━━━ MATERIAL SUPPLIED ━━━

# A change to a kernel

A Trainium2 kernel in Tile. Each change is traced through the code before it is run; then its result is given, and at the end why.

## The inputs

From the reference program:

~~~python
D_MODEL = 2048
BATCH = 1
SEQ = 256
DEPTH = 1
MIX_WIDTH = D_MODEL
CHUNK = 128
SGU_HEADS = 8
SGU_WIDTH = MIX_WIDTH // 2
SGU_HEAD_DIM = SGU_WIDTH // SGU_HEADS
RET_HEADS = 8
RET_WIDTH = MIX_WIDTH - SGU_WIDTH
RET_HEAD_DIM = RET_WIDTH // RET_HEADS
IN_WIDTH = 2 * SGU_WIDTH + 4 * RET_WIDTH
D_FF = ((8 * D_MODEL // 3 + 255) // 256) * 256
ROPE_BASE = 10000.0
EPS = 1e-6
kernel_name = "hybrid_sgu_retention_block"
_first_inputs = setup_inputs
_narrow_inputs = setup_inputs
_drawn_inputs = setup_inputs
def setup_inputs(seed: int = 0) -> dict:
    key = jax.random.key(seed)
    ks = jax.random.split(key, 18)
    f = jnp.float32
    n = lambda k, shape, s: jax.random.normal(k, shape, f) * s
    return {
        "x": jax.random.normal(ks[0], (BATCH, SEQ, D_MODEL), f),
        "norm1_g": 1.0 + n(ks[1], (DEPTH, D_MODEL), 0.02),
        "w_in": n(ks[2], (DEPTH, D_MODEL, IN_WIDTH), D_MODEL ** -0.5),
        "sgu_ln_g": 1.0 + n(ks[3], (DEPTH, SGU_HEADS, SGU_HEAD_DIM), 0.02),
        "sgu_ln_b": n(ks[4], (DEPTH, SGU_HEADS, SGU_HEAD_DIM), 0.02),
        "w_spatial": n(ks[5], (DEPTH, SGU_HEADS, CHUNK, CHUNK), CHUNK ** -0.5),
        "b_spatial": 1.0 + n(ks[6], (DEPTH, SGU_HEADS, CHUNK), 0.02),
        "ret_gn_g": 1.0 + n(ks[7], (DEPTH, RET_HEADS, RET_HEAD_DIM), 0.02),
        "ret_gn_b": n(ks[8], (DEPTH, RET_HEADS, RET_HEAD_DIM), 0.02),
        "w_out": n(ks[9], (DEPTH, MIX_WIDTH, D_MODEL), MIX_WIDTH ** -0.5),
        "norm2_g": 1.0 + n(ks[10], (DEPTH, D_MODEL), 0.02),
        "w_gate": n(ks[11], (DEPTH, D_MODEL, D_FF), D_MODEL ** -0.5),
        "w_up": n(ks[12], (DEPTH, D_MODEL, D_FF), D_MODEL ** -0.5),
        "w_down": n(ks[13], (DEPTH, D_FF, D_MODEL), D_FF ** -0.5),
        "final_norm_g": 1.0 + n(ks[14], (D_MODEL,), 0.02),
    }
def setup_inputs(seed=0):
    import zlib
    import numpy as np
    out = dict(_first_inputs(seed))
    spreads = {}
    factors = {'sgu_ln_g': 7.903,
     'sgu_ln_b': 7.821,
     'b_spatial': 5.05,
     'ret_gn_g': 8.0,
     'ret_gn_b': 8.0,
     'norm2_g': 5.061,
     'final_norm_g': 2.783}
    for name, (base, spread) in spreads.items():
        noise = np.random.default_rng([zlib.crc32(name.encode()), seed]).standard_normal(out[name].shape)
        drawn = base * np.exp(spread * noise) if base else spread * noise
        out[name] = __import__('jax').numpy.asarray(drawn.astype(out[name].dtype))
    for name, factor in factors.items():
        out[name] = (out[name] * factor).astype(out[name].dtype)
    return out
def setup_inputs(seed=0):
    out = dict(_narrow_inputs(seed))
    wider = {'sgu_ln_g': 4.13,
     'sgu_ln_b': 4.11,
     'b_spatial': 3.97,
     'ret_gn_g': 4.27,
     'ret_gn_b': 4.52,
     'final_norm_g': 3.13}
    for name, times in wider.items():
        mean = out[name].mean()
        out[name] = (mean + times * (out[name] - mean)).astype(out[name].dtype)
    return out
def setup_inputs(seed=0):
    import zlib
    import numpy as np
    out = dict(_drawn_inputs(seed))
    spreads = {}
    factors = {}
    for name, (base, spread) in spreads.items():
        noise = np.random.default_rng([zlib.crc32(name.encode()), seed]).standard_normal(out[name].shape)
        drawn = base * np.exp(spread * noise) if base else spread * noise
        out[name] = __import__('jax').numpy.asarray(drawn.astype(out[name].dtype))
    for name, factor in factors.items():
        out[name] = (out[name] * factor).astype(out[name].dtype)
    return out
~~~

━━━

**TASK STATEMENT**
Every line of data must be returned unchanged.

**RESPONSE BOX**
# A change to a kernel

A Trainium2 kernel in Tile. Each change is traced through the code before it is run; then its result is given, and at the end why.

## The inputs

From the reference program:

~~~python
D_MODEL = 2048
BATCH = 1
SEQ = 256
DEPTH = 1
MIX_WIDTH = D_MODEL
CHUNK = 128
SGU_HEADS = 8
SGU_WIDTH = MIX_WIDTH // 2
SGU_HEAD_DIM = SGU_WIDTH // SGU_HEADS
RET_HEADS = 8
RET_WIDTH = MIX_WIDTH - SGU_WIDTH
RET_HEAD_DIM = RET_WIDTH // RET_HEADS
IN_WIDTH = 2 * SGU_WIDTH + 4 * RET_WIDTH
D_FF = ((8 * D_MODEL // 3 + 255) // 256) * 256
ROPE_BASE = 10000.0
EPS = 1e-6
kernel_name = "hybrid_sgu_retention_block"
_first_inputs = setup_inputs
_narrow_inputs = setup_inputs
_drawn_inputs = setup_inputs
def setup_inputs(seed: int = 0) -> dict:
    key = jax.random.key(seed)
    ks = jax.random.split(key, 18)
    f = jnp.float32
    n = lambda k, shape, s: jax.random.normal(k, shape, f) * s
    return {
        "x": jax.random.normal(ks[0], (BATCH, SEQ, D_MODEL), f),
        "norm1_g": 1.0 + n(ks[1], (DEPTH, D_MODEL), 0.02),
        "w_in": n(ks[2], (DEPTH, D_MODEL, IN_WIDTH), D_MODEL ** -0.5),
        "sgu_ln_g": 1.0 + n(ks[3], (DEPTH, SGU_HEADS, SGU_HEAD_DIM), 0.02),
        "sgu_ln_b": n(ks[4], (DEPTH, SGU_HEADS, SGU_HEAD_DIM), 0.02),
        "w_spatial": n(ks[5], (DEPTH, SGU_HEADS, CHUNK, CHUNK), CHUNK ** -0.5),
        "b_spatial": 1.0 + n(ks[6], (DEPTH, SGU_HEADS, CHUNK), 0.02),
        "ret_gn_g": 1.0 + n(ks[7], (DEPTH, RET_HEADS, RET_HEAD_DIM), 0.02),
        "ret_gn_b": n(ks[8], (DEPTH, RET_HEADS, RET_HEAD_DIM), 0.02),
        "w_out": n(ks[9], (DEPTH, MIX_WIDTH, D_MODEL), MIX_WIDTH ** -0.5),
        "norm2_g": 1.0 + n(ks[10], (DEPTH, D_MODEL), 0.02),
        "w_gate": n(ks[11], (DEPTH, D_MODEL, D_FF), D_MODEL ** -0.5),
        "w_up": n(ks[12], (DEPTH, D_MODEL, D_FF), D_MODEL ** -0.5),
        "w_down": n(ks[13], (DEPTH, D_FF, D_MODEL), D_FF ** -0.5),
        "final_norm_g": 1.0 + n(ks[14], (D_MODEL,), 0.02),
    }
def setup_inputs(seed=0):
    import zlib
    import numpy as np
    out = dict(_first_inputs(seed))
    spreads = {}
    factors = {'sgu_ln_g': 7.903,
     'sgu_ln_b': 7.821,
     'b_spatial': 5.05,
     'ret_gn_g': 8.0,
     'ret_gn_b': 8.0,
     'norm2_g': 5.061,
     'final_norm_g': 2.783}
    for name, (base, spread) in spreads.items():
        noise = np.random.default_rng([zlib.crc32(name.encode()), seed]).standard_normal(out[name].shape)
        drawn = base * np.exp(spread * noise) if base else spread * noise
        out[name] = __import__('jax').numpy.asarray(drawn.astype(out[name].dtype))
    for name, factor in factors.items():
        out[name] = (out[name] * factor).astype(out[name].dtype)
    return out
def setup_inputs(seed=0):
    out = dict(_narrow_inputs(seed))
    wider = {'sgu_ln_g': 4.13,
     'sgu_ln_b': 4.11,
     'b_spatial': 3.97,
     'ret_gn_g': 4.27,
     'ret_gn_b': 4.52,
     'final_norm_g': 3.13}
    for name, times in wider.items():
        mean = out[name].mean()
        out[name] = (mean + times * (out[name] - mean)).astype(out[name].dtype)
    return out
def setup_inputs(seed=0):
    import zlib
    import numpy as np
    out = dict(_drawn_inputs(seed))
    spreads = {}
    factors = {}
    for name, (base, spread) in spreads.items():
        noise = np.random.default_rng([zlib.crc32(name.encode()), seed]).standard_normal(out[name].shape)
        drawn = base * np.exp(spread * noise) if base else spread * noise
        out[name] = __import__('jax').numpy.asarray(drawn.astype(out[name].dtype))
    for name, factor in factors.items():
        out[name] = (out[name] * factor).astype(out[name].dtype)
    return out
~~~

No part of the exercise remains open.